WHAT YOU ARE ASKED TO DO: In the entries that follow, find the line containing "for n in range(len(plan)"; from there, copy every line exactly through the line containing "ROPE_THETA = 500000.0".

RECORDS:
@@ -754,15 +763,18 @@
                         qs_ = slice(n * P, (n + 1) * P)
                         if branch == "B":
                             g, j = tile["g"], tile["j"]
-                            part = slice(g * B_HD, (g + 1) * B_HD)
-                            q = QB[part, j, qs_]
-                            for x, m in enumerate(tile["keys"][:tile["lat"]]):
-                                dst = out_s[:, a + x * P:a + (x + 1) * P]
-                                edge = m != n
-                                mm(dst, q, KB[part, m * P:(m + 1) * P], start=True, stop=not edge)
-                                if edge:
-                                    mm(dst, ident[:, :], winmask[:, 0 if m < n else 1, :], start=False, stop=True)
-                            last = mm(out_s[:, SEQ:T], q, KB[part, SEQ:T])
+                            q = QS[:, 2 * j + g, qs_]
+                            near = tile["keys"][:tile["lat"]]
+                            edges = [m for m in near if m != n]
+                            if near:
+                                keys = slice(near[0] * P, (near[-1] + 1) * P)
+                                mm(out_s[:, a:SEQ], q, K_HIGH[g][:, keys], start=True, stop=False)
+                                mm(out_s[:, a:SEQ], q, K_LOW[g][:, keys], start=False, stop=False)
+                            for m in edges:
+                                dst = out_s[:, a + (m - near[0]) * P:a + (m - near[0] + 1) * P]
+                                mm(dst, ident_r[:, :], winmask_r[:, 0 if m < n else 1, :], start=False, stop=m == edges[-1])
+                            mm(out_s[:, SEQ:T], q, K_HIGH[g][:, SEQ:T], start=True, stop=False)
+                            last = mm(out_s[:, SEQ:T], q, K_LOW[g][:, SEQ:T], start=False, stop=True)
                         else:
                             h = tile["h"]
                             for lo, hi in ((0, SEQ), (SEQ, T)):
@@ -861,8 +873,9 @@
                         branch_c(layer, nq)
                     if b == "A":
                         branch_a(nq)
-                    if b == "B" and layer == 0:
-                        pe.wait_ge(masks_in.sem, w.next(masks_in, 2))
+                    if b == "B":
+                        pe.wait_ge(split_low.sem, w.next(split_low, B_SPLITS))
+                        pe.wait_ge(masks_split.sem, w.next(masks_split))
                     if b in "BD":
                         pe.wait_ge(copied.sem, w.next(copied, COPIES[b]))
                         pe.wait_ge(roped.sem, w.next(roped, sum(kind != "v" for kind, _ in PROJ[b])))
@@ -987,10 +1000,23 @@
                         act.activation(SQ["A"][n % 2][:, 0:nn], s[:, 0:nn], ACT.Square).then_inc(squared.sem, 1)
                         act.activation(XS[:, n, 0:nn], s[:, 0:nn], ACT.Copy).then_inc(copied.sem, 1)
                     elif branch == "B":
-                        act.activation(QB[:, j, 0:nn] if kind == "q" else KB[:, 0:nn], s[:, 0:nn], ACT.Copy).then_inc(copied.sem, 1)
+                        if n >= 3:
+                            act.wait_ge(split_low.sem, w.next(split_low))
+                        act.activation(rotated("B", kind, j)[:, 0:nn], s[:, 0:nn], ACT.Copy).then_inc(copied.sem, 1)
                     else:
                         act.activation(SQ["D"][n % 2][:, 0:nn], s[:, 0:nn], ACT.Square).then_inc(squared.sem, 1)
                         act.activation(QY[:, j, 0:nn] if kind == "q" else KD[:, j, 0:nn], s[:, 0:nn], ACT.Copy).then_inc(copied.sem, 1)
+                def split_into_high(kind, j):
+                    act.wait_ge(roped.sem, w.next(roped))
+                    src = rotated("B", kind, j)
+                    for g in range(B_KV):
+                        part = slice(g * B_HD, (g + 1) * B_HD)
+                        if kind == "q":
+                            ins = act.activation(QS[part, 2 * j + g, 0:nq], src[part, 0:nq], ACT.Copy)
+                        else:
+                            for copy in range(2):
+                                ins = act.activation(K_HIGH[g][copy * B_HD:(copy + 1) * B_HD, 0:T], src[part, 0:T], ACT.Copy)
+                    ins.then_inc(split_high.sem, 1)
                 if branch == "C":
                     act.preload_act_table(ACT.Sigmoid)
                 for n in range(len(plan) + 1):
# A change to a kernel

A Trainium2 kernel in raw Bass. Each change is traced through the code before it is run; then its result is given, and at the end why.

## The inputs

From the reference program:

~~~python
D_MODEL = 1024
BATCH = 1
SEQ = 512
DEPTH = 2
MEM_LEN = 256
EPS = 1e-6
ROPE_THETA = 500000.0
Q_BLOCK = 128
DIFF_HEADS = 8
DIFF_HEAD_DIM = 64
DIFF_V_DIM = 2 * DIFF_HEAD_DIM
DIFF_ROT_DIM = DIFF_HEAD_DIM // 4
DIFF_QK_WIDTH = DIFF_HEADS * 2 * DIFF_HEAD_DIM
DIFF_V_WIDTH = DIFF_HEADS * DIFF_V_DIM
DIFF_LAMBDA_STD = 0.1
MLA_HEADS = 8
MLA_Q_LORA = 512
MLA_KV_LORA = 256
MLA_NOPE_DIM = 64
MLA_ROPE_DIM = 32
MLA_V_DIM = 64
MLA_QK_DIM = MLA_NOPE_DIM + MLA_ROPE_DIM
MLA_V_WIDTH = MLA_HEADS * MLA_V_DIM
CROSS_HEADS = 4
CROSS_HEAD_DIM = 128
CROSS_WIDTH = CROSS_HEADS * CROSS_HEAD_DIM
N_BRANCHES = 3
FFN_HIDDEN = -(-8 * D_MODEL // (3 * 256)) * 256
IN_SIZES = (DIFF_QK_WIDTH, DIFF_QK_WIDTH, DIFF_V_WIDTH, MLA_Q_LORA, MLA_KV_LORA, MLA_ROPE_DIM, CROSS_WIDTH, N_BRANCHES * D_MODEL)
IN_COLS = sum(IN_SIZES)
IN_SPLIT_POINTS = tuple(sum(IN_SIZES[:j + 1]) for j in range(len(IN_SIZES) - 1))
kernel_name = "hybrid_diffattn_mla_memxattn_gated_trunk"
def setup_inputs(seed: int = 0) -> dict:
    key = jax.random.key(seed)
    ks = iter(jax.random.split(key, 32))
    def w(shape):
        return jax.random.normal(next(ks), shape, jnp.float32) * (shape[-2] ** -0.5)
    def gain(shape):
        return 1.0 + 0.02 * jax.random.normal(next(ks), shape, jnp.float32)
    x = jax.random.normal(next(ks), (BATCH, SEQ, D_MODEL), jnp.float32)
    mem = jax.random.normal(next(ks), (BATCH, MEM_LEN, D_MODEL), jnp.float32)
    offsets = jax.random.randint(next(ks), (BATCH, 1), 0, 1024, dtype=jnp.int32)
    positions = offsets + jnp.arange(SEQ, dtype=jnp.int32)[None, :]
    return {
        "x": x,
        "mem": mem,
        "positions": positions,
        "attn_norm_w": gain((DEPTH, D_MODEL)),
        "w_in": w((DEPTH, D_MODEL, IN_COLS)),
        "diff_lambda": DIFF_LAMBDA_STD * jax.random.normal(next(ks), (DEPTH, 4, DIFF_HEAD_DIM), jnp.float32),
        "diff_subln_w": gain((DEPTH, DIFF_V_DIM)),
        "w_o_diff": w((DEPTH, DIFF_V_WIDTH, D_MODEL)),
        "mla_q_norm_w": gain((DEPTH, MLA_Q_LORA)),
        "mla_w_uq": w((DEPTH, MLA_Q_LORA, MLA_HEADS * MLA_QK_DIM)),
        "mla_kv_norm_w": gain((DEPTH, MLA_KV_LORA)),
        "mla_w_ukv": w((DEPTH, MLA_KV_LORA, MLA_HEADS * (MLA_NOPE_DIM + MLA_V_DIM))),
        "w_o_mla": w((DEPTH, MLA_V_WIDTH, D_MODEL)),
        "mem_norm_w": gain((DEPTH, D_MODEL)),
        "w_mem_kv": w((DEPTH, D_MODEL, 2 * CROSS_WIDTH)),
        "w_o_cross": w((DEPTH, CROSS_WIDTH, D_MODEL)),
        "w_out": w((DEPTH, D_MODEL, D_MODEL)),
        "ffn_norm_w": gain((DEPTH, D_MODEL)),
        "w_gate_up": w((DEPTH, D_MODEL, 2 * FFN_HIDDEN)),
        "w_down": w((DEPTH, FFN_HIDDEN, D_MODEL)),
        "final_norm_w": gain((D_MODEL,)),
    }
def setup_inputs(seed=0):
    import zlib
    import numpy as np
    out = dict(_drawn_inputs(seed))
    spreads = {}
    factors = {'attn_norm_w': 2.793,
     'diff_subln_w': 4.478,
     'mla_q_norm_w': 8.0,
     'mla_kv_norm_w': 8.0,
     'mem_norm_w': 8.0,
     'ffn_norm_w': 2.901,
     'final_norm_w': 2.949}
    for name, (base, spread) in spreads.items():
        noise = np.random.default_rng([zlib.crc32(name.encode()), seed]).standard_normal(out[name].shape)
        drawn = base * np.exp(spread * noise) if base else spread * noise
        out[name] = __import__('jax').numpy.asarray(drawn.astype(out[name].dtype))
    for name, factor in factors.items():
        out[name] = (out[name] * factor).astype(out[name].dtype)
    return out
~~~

RESULT:
                 for n in range(len(plan) + 1):
# A change to a kernel

A Trainium2 kernel in raw Bass. Each change is traced through the code before it is run; then its result is given, and at the end why.

## The inputs

From the reference program:

~~~python
D_MODEL = 1024
BATCH = 1
SEQ = 512
DEPTH = 2
MEM_LEN = 256
EPS = 1e-6
ROPE_THETA = 500000.0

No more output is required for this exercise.